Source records
--- --- ---

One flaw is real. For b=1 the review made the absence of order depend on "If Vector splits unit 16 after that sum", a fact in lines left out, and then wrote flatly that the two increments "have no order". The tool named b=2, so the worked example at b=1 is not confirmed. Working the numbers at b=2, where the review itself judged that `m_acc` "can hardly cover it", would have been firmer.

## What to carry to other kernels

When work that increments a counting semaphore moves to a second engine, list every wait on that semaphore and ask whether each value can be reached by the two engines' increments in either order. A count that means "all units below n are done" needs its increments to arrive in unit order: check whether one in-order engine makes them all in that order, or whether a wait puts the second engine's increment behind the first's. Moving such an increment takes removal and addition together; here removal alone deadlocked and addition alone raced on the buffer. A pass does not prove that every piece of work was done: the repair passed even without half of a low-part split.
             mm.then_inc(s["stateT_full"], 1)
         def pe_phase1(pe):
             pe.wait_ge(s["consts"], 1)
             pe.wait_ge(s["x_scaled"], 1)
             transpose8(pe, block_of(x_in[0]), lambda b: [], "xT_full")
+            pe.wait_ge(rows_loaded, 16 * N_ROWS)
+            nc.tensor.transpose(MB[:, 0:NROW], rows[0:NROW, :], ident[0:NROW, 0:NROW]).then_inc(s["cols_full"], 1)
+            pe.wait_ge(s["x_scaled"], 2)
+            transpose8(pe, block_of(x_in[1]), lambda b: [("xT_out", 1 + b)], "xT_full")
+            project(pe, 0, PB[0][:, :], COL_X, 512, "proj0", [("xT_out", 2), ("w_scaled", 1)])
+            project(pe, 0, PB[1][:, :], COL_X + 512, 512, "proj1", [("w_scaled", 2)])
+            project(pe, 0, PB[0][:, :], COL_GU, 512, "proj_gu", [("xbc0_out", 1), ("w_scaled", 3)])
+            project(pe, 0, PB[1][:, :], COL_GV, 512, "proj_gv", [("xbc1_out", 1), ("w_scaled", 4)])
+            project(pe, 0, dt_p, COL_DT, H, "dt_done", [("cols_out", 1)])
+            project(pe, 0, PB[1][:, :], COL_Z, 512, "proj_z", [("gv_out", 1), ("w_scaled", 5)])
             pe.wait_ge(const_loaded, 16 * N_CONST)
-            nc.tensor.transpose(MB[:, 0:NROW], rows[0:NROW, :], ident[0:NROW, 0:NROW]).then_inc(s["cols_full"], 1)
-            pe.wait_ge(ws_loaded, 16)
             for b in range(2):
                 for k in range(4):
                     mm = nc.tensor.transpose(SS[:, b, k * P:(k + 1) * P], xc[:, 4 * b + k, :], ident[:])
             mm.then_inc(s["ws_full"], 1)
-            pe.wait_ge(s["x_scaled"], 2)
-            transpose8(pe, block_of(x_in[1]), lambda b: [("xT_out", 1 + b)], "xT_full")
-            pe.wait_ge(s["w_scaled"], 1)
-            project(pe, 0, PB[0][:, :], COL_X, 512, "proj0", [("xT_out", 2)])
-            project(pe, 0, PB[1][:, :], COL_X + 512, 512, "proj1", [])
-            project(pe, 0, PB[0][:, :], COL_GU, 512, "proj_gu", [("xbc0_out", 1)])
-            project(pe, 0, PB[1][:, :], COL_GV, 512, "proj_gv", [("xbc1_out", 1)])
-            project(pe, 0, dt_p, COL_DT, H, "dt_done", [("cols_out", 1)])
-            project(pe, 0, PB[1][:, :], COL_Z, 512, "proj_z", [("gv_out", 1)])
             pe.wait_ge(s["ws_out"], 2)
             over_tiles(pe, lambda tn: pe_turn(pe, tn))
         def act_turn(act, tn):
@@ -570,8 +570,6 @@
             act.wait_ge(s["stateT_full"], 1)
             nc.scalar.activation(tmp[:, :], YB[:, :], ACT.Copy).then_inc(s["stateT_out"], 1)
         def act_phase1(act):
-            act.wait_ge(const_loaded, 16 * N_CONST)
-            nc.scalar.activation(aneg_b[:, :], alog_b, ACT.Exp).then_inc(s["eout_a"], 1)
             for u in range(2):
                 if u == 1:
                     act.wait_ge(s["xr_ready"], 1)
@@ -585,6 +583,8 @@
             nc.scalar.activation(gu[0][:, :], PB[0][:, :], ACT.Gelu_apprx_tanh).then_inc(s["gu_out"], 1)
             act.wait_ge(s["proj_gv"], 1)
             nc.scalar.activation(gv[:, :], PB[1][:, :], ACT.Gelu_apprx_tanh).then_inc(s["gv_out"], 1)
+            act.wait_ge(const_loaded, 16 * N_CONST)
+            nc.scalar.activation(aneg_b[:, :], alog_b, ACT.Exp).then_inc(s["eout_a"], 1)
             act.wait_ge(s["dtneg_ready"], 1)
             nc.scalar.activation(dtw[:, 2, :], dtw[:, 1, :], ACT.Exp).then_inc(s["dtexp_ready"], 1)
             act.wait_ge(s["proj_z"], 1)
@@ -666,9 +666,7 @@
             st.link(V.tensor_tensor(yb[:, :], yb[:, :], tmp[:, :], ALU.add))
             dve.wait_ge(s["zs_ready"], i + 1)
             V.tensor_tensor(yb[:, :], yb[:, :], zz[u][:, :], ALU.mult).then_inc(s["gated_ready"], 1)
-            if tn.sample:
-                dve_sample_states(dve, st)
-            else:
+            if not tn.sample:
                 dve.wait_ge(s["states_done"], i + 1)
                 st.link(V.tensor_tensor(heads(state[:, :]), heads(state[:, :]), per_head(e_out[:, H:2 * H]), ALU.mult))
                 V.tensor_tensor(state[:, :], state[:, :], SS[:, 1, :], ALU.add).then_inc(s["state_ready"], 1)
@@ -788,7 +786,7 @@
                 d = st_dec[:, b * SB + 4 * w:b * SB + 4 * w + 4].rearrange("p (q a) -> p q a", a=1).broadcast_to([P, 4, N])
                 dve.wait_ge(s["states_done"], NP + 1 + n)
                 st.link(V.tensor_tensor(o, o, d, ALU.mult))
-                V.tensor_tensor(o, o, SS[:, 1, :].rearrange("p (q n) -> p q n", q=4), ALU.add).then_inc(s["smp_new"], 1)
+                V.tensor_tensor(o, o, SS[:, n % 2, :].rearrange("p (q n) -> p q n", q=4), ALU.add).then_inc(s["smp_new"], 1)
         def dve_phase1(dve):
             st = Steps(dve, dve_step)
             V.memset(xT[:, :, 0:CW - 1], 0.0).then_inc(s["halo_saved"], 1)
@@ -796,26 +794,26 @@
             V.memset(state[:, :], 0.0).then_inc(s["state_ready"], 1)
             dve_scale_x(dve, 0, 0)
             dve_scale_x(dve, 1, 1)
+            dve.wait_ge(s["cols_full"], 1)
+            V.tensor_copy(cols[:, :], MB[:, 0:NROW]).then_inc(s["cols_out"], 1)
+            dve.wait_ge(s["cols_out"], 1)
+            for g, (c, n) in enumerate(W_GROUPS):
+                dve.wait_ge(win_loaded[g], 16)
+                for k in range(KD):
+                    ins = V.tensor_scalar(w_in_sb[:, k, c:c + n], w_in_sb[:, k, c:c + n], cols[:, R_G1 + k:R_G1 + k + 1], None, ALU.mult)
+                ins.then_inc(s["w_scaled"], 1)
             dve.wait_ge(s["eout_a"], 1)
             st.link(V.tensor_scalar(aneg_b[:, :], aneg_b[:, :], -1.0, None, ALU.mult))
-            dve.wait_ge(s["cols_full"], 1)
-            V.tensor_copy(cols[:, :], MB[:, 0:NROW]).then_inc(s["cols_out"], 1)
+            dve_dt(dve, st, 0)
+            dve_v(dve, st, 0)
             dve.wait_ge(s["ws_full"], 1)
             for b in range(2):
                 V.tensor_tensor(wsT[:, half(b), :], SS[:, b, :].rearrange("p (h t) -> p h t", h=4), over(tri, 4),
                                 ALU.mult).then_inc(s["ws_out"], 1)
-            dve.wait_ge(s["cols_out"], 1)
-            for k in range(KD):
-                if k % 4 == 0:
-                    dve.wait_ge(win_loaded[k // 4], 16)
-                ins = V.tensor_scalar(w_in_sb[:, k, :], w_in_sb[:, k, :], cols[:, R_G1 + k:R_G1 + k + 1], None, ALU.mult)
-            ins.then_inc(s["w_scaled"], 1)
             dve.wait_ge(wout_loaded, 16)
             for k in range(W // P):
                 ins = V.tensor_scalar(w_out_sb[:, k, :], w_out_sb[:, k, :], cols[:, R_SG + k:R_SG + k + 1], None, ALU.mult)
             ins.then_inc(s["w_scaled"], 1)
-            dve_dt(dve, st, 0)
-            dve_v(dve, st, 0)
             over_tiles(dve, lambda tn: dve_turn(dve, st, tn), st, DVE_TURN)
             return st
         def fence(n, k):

--- --- ---

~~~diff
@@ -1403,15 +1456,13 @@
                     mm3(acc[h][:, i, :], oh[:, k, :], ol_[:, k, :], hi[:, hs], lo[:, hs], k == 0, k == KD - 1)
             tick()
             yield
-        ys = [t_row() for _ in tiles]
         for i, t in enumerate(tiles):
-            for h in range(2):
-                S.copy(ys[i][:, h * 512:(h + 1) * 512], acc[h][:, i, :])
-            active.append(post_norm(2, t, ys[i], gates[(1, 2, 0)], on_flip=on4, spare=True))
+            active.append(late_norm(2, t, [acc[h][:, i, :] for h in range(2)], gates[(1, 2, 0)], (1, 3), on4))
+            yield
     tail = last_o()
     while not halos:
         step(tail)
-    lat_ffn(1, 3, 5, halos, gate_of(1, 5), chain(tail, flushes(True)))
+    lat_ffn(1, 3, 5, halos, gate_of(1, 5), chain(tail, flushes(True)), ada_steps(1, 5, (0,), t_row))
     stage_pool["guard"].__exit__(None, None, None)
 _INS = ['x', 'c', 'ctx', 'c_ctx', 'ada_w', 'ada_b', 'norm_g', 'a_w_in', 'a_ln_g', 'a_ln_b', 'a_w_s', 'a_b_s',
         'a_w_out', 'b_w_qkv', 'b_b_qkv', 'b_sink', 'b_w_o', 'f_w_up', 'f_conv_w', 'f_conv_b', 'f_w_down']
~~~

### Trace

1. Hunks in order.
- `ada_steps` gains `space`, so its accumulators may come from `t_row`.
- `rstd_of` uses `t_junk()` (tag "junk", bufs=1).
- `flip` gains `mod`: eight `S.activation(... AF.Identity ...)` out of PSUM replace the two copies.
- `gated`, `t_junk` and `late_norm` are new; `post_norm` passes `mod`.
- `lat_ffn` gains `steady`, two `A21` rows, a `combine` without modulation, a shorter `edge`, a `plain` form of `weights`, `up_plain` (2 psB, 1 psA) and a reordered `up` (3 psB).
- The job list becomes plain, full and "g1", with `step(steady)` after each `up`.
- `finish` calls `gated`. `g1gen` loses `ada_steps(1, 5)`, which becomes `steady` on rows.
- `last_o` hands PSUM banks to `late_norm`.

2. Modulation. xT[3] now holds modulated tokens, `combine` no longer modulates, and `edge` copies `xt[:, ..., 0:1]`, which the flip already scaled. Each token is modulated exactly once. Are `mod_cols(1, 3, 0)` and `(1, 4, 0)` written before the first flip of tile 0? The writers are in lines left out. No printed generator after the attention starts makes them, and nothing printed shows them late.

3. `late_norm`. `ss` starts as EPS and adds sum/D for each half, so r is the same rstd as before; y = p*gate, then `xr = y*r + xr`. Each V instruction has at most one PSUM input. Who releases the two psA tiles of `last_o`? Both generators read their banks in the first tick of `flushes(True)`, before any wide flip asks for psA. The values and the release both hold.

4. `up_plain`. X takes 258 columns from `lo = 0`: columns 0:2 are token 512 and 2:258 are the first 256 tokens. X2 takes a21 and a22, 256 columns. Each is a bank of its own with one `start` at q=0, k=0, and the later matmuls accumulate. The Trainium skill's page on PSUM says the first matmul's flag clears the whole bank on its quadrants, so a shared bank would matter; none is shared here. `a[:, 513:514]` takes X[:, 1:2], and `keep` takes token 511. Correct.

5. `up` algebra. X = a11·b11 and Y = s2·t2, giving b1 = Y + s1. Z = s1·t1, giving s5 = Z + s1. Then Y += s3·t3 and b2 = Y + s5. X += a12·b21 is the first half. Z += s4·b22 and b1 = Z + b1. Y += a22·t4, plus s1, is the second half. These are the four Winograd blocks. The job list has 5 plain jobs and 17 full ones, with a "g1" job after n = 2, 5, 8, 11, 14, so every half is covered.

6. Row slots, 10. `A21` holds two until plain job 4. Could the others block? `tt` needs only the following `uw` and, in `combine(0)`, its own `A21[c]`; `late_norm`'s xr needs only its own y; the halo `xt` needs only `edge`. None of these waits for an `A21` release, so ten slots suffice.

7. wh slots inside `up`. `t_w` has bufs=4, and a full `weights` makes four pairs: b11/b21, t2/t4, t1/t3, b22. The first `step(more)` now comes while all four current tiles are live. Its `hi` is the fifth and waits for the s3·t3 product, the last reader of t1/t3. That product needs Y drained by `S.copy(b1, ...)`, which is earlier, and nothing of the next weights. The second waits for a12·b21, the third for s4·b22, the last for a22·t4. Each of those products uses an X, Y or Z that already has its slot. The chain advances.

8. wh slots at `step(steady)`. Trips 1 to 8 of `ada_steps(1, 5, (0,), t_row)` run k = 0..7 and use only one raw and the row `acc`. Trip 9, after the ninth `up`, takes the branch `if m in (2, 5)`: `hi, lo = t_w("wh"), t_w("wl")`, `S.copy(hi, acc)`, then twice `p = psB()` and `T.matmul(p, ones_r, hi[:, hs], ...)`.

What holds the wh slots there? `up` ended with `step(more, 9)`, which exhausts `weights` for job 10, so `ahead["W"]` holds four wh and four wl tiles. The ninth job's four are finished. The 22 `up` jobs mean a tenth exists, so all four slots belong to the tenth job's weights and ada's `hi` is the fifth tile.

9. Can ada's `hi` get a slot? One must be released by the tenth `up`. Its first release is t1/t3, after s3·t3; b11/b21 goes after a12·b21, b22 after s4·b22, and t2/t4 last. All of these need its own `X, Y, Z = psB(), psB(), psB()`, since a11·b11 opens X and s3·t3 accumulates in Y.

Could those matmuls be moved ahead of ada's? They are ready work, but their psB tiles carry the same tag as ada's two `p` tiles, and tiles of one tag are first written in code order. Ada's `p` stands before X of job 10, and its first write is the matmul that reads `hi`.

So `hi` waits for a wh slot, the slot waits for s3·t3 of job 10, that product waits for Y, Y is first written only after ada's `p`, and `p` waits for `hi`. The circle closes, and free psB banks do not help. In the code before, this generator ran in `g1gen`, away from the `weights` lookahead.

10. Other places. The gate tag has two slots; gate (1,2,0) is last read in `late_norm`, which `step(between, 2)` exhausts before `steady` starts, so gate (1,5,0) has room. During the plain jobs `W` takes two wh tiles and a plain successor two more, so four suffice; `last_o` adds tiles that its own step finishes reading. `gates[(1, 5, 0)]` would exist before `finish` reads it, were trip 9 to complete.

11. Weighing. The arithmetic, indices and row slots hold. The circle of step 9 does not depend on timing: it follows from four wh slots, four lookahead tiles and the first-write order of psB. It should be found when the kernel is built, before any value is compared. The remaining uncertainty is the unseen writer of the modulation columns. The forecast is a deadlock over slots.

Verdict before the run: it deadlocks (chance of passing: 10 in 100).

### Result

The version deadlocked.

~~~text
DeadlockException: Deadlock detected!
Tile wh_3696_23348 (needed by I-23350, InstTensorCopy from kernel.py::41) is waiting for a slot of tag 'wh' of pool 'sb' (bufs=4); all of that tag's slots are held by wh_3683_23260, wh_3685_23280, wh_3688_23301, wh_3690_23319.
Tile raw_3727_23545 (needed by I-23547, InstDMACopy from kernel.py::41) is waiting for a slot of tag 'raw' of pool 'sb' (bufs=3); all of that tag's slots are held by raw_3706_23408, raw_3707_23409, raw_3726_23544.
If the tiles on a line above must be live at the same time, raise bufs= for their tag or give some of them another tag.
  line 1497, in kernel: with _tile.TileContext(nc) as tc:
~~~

--- --- ---

### EXERCISE GOAL
Only lines holding the string "Could" are wanted; gather each one from the entries above.

### REPLY
6. Row slots, 10. `A21` holds two until plain job 4. Could the others block? `tt` needs only the following `uw` and, in `combine(0)`, its own `A21[c]`; `late_norm`'s xr needs only its own y; the halo `xt` needs only `edge`. None of these waits for an `A21` release, so ten slots suffice.
Could those matmuls be moved ahead of ada's? They are ready work, but their psB tiles carry the same tag as ada's two `p` tiles, and tiles of one tag are first written in code order. Ada's `p` stands before X of job 10, and its first write is the matmul that reads `hi`.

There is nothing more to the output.